* [WHAT YOU WILL DO] Only the count is needed. Count the lines below with the word "pairs" in them.

:::::

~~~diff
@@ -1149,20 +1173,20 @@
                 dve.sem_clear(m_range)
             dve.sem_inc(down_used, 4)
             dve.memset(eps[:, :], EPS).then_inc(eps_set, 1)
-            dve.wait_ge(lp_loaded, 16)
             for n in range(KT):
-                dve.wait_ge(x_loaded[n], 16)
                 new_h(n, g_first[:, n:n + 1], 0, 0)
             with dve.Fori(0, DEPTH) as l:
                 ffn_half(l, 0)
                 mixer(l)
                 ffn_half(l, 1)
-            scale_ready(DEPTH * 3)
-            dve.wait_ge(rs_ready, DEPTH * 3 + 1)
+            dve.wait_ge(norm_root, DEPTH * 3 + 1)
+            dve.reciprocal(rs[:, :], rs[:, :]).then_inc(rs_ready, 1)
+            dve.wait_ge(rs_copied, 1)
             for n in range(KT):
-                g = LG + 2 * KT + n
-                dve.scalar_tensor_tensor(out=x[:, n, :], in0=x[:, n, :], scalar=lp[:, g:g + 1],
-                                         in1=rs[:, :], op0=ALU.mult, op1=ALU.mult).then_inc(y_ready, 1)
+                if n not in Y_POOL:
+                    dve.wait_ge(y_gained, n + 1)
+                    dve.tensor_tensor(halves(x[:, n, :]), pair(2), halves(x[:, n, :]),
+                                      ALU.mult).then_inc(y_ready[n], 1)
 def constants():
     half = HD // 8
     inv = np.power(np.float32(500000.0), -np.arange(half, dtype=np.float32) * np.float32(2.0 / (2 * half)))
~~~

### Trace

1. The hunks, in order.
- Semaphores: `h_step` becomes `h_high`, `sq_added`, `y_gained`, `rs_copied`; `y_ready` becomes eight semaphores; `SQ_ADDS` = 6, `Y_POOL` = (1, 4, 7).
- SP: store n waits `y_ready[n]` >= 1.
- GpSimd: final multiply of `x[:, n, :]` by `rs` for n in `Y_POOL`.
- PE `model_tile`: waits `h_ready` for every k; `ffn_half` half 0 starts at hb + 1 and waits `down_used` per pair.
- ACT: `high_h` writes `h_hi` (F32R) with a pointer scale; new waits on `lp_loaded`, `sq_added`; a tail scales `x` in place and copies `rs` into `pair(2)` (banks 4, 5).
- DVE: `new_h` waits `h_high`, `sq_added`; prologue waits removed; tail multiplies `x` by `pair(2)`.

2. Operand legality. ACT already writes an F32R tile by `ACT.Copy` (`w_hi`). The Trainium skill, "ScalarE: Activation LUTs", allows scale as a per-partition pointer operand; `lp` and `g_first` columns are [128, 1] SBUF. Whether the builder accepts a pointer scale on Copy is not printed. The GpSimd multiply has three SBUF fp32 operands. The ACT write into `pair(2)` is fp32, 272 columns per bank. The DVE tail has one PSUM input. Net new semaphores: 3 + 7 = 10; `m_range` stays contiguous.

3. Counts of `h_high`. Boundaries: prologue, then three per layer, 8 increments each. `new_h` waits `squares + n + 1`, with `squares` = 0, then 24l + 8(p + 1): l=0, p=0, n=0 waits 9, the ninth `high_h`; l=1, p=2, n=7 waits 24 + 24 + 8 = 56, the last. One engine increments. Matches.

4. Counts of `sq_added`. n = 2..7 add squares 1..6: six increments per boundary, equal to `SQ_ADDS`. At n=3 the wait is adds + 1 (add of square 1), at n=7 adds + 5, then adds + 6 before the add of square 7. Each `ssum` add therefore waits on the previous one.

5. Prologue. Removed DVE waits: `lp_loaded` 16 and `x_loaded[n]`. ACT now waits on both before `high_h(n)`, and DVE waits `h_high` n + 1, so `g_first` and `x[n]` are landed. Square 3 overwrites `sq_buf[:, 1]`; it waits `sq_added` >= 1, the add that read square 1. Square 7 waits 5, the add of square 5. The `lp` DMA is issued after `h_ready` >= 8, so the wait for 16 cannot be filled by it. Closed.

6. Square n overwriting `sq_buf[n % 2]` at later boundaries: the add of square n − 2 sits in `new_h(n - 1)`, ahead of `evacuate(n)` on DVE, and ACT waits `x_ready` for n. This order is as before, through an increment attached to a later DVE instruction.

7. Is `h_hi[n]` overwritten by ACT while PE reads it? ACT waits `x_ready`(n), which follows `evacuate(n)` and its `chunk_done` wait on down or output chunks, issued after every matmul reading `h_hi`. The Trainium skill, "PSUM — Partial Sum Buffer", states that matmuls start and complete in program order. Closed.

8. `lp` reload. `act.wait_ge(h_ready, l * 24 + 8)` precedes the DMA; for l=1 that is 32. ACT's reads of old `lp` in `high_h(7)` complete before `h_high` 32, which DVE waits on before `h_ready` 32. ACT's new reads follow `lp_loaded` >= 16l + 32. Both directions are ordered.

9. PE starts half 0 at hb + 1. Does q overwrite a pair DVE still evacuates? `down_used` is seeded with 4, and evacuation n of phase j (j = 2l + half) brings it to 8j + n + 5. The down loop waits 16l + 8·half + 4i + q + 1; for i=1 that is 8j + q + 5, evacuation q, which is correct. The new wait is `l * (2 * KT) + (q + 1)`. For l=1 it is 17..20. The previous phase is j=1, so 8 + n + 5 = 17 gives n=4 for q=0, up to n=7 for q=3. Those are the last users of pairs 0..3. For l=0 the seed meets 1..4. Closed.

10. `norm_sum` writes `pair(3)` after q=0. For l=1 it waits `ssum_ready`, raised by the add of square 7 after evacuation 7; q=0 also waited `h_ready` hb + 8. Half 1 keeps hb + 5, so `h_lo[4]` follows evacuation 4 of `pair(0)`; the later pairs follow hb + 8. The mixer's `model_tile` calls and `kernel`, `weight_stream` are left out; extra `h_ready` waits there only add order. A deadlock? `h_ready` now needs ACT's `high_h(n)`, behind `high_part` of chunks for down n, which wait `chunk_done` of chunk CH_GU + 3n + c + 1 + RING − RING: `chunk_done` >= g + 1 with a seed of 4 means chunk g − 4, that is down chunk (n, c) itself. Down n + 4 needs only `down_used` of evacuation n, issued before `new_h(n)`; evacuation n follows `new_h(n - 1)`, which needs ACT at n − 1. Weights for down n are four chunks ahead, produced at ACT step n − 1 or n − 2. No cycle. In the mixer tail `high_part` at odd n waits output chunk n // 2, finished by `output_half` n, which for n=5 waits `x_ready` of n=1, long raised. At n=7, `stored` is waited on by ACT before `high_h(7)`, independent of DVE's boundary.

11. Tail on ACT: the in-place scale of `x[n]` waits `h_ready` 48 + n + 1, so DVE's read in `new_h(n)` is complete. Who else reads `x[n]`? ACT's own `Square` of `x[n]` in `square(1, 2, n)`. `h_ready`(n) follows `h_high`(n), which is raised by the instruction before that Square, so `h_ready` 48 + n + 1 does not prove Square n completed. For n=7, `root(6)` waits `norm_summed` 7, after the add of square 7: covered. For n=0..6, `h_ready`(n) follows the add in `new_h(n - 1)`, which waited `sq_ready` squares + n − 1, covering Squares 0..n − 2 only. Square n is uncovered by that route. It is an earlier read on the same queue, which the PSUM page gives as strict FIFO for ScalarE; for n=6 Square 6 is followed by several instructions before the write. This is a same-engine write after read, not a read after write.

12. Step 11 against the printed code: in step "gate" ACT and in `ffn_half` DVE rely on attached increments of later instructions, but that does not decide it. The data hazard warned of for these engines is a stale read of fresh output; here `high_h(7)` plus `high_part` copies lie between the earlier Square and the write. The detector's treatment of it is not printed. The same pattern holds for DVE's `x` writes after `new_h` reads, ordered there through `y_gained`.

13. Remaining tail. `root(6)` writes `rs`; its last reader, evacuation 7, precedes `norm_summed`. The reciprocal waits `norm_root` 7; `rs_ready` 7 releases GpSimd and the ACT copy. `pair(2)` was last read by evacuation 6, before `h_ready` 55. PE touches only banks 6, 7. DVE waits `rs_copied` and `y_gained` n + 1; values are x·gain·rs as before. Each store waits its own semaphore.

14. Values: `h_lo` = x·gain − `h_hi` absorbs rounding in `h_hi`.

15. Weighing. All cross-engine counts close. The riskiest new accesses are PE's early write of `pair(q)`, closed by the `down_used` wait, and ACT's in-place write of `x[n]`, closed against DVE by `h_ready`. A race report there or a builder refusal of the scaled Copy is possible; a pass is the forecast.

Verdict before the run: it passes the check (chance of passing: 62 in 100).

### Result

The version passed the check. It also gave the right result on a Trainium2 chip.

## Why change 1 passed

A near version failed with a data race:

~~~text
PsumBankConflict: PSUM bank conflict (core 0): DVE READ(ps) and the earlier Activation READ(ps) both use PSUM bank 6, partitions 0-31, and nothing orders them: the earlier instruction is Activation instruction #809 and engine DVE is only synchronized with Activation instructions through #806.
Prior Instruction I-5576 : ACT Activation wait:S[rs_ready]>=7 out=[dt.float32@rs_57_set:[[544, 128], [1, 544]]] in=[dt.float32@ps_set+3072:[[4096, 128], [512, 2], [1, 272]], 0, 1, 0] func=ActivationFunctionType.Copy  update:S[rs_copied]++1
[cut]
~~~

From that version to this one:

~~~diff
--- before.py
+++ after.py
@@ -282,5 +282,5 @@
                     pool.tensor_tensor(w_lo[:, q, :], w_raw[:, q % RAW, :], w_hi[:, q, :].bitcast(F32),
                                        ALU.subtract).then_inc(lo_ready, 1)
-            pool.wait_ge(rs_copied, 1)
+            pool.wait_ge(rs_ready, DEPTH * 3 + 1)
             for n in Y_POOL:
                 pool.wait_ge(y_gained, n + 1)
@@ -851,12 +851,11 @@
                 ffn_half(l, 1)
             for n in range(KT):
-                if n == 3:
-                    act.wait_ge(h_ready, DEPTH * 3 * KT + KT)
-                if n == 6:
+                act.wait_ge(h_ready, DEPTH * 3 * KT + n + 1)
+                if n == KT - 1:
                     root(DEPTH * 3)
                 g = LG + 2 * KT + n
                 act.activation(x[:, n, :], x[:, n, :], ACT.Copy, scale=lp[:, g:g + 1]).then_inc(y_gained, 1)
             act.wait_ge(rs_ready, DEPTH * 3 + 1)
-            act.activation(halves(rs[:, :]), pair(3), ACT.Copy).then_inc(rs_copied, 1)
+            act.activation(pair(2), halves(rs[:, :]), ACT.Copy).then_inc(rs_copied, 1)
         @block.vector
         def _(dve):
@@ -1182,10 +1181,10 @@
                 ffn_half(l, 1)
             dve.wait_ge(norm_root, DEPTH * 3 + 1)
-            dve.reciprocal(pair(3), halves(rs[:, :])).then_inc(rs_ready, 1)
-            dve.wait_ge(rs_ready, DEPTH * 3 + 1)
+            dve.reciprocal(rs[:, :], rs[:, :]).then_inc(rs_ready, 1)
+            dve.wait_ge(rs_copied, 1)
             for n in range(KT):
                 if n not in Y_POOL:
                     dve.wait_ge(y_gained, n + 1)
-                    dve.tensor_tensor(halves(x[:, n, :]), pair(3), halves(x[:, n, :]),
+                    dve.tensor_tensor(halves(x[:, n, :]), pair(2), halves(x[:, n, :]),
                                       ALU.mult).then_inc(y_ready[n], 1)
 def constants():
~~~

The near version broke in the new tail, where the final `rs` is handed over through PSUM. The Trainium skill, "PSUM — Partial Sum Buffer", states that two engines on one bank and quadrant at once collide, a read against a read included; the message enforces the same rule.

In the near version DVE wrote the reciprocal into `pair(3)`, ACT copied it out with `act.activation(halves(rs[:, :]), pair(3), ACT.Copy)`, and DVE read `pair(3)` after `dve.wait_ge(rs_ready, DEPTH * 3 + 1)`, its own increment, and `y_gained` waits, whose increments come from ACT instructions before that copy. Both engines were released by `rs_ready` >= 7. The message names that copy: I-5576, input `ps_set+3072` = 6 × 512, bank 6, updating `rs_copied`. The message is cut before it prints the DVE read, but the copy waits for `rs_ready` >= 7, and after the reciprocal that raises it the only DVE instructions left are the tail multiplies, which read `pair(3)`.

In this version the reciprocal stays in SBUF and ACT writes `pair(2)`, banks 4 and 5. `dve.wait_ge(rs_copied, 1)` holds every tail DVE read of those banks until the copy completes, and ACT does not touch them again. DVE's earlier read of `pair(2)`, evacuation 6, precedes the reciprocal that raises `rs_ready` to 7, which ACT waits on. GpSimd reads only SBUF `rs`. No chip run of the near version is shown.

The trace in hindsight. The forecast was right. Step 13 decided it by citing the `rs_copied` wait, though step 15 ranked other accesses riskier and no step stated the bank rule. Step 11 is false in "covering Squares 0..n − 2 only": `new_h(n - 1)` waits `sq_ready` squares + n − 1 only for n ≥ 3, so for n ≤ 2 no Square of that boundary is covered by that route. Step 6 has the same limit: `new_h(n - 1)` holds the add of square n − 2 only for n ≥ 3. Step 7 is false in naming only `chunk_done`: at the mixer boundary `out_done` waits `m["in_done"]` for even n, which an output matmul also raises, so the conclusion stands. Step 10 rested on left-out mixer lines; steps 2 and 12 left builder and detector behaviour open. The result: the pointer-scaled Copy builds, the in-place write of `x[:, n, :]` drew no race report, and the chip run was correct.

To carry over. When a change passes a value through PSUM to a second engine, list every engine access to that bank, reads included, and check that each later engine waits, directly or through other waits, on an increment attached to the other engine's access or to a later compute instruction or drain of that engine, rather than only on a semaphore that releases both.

:::::

* [ANSWER TO THIS EXERCISE] 2